→ Activity: Both the line below containing "2·8·256·4 = 16384" and the line containing "6. Opening, scaled.", along with every line between them, should be repeated exactly; no other line belongs in the answer.

___ Extracted material

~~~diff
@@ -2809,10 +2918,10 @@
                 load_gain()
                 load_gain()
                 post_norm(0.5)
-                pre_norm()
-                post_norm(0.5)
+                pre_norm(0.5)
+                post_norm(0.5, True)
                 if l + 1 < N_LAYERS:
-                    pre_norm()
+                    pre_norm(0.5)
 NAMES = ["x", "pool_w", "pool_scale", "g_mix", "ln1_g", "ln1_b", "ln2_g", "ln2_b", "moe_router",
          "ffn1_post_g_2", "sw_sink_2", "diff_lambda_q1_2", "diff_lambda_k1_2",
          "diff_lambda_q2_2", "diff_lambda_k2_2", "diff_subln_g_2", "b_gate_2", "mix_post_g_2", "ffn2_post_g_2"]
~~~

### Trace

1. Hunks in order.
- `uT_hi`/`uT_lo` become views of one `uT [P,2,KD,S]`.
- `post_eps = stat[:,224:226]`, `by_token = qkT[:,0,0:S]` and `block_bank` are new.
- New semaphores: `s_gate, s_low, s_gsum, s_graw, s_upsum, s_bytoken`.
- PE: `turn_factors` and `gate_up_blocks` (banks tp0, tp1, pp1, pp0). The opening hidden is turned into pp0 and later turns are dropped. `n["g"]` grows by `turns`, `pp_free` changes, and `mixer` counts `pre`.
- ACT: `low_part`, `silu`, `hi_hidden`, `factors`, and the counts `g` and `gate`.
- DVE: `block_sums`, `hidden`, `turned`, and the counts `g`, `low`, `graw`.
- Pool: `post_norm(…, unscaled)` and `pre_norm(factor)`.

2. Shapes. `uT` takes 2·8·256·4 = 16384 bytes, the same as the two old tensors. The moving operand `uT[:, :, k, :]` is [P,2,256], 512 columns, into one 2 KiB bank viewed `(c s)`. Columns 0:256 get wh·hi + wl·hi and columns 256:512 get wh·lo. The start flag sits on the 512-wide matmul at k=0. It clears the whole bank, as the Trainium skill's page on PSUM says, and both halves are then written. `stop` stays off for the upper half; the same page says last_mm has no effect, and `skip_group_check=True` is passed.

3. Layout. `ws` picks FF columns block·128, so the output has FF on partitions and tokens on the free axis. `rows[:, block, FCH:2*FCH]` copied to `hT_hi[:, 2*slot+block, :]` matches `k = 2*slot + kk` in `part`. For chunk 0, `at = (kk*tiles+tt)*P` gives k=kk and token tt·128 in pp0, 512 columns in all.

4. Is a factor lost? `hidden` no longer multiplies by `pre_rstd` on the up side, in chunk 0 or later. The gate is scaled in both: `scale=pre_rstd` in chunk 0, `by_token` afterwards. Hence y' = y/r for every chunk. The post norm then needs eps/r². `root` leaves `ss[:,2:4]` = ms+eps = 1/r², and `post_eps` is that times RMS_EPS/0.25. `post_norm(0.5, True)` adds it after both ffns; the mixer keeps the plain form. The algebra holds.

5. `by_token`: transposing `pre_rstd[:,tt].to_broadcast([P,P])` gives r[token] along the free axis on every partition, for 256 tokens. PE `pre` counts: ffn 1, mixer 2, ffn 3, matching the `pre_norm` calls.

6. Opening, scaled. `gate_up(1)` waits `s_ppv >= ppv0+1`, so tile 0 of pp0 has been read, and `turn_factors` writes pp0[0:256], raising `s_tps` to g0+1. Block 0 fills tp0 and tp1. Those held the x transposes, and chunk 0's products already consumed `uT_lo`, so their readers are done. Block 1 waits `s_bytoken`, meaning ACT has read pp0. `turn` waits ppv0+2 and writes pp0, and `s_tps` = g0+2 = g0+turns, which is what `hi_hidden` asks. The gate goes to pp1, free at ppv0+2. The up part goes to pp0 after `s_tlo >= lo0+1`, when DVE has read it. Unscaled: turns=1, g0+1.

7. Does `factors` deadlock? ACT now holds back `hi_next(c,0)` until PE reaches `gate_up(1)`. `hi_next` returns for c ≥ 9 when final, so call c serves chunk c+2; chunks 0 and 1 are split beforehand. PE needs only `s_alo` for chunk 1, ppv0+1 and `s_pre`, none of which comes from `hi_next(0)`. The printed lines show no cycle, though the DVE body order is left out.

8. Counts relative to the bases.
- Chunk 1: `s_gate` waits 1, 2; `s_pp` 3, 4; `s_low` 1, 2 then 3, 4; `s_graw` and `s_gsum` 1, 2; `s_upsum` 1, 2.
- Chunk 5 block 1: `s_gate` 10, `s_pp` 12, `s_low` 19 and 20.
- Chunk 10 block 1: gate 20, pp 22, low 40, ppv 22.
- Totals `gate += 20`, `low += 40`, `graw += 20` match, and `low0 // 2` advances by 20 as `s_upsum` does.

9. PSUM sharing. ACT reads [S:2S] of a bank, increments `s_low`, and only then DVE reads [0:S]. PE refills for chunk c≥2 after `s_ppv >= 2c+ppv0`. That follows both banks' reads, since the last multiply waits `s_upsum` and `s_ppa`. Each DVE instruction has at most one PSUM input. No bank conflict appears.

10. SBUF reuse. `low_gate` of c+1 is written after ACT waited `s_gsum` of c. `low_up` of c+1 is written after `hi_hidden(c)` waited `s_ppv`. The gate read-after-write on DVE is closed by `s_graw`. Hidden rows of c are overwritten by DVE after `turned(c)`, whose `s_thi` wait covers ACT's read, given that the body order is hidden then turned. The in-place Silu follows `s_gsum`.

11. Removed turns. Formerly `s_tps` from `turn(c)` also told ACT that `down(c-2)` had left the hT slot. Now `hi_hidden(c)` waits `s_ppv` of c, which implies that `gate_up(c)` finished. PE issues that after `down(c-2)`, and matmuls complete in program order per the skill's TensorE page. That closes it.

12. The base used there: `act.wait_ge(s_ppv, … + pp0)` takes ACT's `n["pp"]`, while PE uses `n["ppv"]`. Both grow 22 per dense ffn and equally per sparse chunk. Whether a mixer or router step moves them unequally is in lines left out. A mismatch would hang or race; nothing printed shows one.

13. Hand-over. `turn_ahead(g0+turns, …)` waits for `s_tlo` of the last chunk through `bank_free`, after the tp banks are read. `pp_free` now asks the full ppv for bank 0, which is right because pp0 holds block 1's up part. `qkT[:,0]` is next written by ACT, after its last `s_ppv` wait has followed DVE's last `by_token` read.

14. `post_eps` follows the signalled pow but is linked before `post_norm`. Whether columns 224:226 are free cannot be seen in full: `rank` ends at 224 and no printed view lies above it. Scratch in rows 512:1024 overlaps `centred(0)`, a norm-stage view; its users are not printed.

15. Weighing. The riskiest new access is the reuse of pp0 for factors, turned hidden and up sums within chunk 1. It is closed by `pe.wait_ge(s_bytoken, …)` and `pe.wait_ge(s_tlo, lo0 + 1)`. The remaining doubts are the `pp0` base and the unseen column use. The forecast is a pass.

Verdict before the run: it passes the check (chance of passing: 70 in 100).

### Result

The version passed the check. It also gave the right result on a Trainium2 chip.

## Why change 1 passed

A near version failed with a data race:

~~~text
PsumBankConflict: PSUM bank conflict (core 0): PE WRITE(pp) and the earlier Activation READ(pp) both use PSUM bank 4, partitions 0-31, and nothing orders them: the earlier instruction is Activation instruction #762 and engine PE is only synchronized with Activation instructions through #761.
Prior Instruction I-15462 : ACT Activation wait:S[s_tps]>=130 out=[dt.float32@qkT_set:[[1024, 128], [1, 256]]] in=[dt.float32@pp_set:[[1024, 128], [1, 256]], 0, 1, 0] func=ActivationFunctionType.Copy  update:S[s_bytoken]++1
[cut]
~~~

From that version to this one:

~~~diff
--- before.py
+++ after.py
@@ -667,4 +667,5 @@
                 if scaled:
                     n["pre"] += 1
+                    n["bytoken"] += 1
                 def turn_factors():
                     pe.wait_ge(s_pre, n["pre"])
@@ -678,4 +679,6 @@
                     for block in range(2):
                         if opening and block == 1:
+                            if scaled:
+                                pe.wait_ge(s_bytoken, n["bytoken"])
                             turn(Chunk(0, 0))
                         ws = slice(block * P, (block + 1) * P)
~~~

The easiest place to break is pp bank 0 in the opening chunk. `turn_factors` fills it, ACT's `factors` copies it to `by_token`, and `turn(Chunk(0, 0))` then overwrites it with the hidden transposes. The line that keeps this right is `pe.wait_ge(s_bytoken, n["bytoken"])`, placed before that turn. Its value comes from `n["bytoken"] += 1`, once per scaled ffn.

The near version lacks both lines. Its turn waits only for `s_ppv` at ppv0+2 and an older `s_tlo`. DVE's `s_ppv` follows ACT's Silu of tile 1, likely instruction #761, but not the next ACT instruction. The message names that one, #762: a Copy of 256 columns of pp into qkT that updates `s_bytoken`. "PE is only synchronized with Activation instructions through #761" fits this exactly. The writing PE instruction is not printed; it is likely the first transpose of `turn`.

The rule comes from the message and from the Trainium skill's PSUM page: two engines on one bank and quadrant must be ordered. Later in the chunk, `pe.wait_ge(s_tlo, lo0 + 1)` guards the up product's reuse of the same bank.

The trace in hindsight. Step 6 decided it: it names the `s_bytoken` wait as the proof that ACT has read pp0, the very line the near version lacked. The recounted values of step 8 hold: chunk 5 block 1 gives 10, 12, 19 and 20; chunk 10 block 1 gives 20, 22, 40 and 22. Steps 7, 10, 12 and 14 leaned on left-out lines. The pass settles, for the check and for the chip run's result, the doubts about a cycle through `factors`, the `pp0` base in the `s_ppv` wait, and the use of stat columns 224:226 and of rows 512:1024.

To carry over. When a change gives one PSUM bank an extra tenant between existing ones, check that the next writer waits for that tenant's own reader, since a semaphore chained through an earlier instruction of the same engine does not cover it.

______

→ Solution for this exercise:
2. Shapes. `uT` takes 2·8·256·4 = 16384 bytes, the same as the two old tensors. The moving operand `uT[:, :, k, :]` is [P,2,256], 512 columns, into one 2 KiB bank viewed `(c s)`. Columns 0:256 get wh·hi + wl·hi and columns 256:512 get wh·lo. The start flag sits on the 512-wide matmul at k=0. It clears the whole bank, as the Trainium skill's page on PSUM says, and both halves are then written. `stop` stays off for the upper half; the same page says last_mm has no effect, and `skip_group_check=True` is passed.

3. Layout. `ws` picks FF columns block·128, so the output has FF on partitions and tokens on the free axis. `rows[:, block, FCH:2*FCH]` copied to `hT_hi[:, 2*slot+block, :]` matches `k = 2*slot + kk` in `part`. For chunk 0, `at = (kk*tiles+tt)*P` gives k=kk and token tt·128 in pp0, 512 columns in all.

4. Is a factor lost? `hidden` no longer multiplies by `pre_rstd` on the up side, in chunk 0 or later. The gate is scaled in both: `scale=pre_rstd` in chunk 0, `by_token` afterwards. Hence y' = y/r for every chunk. The post norm then needs eps/r². `root` leaves `ss[:,2:4]` = ms+eps = 1/r², and `post_eps` is that times RMS_EPS/0.25. `post_norm(0.5, True)` adds it after both ffns; the mixer keeps the plain form. The algebra holds.

5. `by_token`: transposing `pre_rstd[:,tt].to_broadcast([P,P])` gives r[token] along the free axis on every partition, for 256 tokens. PE `pre` counts: ffn 1, mixer 2, ffn 3, matching the `pre_norm` calls.

6. Opening, scaled. `gate_up(1)` waits `s_ppv >= ppv0+1`, so tile 0 of pp0 has been read, and `turn_factors` writes pp0[0:256], raising `s_tps` to g0+1. Block 0 fills tp0 and tp1. Those held the x transposes, and chunk 0's products already consumed `uT_lo`, so their readers are done. Block 1 waits `s_bytoken`, meaning ACT has read pp0. `turn` waits ppv0+2 and writes pp0, and `s_tps` = g0+2 = g0+turns, which is what `hi_hidden` asks. The gate goes to pp1, free at ppv0+2. The up part goes to pp0 after `s_tlo >= lo0+1`, when DVE has read it. Unscaled: turns=1, g0+1.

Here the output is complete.